WORK REQUEST
When a line below holds the string "silu", show that line.

(Items from a dataset)
◆ ◆ ◆ ◆ ◆ ◆ ◆

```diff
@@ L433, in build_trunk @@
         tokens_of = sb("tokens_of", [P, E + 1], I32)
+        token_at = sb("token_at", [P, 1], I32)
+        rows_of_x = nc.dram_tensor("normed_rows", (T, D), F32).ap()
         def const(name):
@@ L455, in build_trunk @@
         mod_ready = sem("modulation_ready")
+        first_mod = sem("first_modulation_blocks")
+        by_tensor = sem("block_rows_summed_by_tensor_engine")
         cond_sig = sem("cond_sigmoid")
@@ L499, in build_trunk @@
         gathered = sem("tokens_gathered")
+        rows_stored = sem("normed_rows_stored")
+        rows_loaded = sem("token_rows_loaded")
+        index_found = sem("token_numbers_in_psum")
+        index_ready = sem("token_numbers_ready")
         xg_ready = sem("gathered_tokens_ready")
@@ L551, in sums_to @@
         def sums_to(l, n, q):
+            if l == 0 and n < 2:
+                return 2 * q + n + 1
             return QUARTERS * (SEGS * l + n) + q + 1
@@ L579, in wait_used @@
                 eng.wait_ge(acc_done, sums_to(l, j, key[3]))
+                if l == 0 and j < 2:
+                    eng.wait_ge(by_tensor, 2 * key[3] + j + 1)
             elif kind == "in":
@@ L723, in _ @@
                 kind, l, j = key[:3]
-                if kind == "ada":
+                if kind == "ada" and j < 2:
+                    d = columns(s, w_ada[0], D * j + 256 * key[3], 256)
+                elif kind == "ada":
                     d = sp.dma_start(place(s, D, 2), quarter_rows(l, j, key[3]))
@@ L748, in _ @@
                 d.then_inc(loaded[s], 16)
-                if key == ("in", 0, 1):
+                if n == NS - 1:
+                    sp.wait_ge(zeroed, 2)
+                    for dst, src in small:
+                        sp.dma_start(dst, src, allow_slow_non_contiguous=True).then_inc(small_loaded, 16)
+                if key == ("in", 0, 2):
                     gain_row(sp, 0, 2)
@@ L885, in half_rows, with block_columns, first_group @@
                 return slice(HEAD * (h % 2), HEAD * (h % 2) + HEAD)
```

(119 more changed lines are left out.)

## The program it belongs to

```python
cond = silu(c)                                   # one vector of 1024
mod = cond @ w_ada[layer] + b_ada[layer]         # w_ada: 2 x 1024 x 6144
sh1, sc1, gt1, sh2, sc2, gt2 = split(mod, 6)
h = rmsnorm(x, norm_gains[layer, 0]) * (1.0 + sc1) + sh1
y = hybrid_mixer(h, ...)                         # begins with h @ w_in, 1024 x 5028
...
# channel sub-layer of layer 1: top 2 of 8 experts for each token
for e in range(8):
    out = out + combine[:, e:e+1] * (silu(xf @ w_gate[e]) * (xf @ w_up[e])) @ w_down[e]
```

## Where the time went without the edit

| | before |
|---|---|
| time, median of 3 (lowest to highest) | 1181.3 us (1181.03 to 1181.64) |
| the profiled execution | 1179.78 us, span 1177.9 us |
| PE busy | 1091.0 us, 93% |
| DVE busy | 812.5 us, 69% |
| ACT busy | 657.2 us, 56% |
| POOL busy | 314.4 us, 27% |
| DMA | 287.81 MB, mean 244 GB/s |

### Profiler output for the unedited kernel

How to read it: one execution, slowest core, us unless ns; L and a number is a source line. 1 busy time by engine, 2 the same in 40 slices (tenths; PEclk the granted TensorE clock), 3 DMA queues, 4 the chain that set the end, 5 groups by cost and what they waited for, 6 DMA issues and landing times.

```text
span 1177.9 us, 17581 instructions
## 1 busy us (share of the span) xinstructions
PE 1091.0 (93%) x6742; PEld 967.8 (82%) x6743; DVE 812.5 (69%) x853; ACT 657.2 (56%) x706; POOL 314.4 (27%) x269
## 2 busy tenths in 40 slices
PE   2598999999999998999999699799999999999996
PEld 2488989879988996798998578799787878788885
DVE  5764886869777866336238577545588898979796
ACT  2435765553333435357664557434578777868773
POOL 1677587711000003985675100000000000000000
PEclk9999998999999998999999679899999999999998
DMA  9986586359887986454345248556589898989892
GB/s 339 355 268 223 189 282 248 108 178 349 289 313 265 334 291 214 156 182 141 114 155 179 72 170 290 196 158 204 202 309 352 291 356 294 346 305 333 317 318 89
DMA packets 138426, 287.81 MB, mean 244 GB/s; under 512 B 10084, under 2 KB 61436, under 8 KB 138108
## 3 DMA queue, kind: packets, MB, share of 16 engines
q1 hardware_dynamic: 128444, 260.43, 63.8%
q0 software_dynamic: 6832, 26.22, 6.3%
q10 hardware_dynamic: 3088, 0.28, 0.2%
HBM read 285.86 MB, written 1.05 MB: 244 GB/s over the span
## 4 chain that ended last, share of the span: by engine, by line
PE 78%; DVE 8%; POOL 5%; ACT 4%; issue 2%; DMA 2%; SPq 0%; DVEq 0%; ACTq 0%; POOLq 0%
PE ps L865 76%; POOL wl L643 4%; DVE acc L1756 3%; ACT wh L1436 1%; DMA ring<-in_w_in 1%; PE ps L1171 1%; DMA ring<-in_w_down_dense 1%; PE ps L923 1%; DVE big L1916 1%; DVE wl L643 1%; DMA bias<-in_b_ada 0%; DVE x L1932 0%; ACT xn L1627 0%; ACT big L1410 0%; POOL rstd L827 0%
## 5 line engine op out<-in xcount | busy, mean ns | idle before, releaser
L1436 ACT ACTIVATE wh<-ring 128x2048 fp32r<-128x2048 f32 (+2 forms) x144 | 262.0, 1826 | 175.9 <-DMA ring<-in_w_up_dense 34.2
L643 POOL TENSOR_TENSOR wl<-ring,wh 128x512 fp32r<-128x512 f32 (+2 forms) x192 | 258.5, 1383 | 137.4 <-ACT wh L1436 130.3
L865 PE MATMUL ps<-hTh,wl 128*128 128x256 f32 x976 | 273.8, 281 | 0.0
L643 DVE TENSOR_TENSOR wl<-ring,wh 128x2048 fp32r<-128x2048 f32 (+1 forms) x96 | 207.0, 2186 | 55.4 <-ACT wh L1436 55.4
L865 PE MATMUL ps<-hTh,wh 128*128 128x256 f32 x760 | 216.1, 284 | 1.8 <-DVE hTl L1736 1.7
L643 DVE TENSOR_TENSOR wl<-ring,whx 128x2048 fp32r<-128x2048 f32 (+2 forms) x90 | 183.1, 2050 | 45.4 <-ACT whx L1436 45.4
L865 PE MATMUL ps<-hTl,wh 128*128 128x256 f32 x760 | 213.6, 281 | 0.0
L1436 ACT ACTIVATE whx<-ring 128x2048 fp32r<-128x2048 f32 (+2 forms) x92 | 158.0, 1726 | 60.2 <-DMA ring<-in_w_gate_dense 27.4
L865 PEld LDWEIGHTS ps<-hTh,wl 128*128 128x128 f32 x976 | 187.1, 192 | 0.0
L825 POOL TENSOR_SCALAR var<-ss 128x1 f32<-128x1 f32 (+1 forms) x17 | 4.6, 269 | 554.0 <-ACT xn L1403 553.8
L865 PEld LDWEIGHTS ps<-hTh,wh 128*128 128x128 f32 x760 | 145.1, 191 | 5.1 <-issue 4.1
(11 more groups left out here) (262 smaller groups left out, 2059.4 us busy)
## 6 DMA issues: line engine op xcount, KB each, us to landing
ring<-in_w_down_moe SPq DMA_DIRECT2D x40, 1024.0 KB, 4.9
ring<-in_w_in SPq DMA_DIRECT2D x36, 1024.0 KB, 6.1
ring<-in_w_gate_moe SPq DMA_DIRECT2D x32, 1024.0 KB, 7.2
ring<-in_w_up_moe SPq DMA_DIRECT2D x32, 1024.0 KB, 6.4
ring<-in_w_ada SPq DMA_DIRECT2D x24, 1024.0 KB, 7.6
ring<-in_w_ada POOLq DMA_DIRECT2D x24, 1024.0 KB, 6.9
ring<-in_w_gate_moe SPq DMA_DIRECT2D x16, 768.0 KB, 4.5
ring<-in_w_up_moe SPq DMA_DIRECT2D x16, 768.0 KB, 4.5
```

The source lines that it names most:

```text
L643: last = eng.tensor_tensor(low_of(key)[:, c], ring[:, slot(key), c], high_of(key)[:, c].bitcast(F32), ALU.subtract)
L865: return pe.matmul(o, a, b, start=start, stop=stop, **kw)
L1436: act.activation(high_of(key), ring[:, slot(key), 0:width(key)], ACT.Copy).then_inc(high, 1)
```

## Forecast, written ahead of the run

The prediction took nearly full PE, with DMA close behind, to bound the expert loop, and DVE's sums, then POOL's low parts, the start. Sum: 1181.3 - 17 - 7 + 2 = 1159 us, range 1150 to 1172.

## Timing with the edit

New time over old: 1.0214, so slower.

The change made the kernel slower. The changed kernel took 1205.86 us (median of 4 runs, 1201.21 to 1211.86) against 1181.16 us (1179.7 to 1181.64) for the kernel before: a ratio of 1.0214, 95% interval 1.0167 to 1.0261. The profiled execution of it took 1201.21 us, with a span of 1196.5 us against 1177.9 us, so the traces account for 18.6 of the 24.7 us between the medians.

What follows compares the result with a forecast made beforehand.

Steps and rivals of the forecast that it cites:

◆ ◆ ◆ ◆ ◆ ◆ ◆

OUTPUT BELOW
cond = silu(c)                                   # one vector of 1024
    out = out + combine[:, e:e+1] * (silu(xf @ w_gate[e]) * (xf @ w_up[e])) @ w_down[e]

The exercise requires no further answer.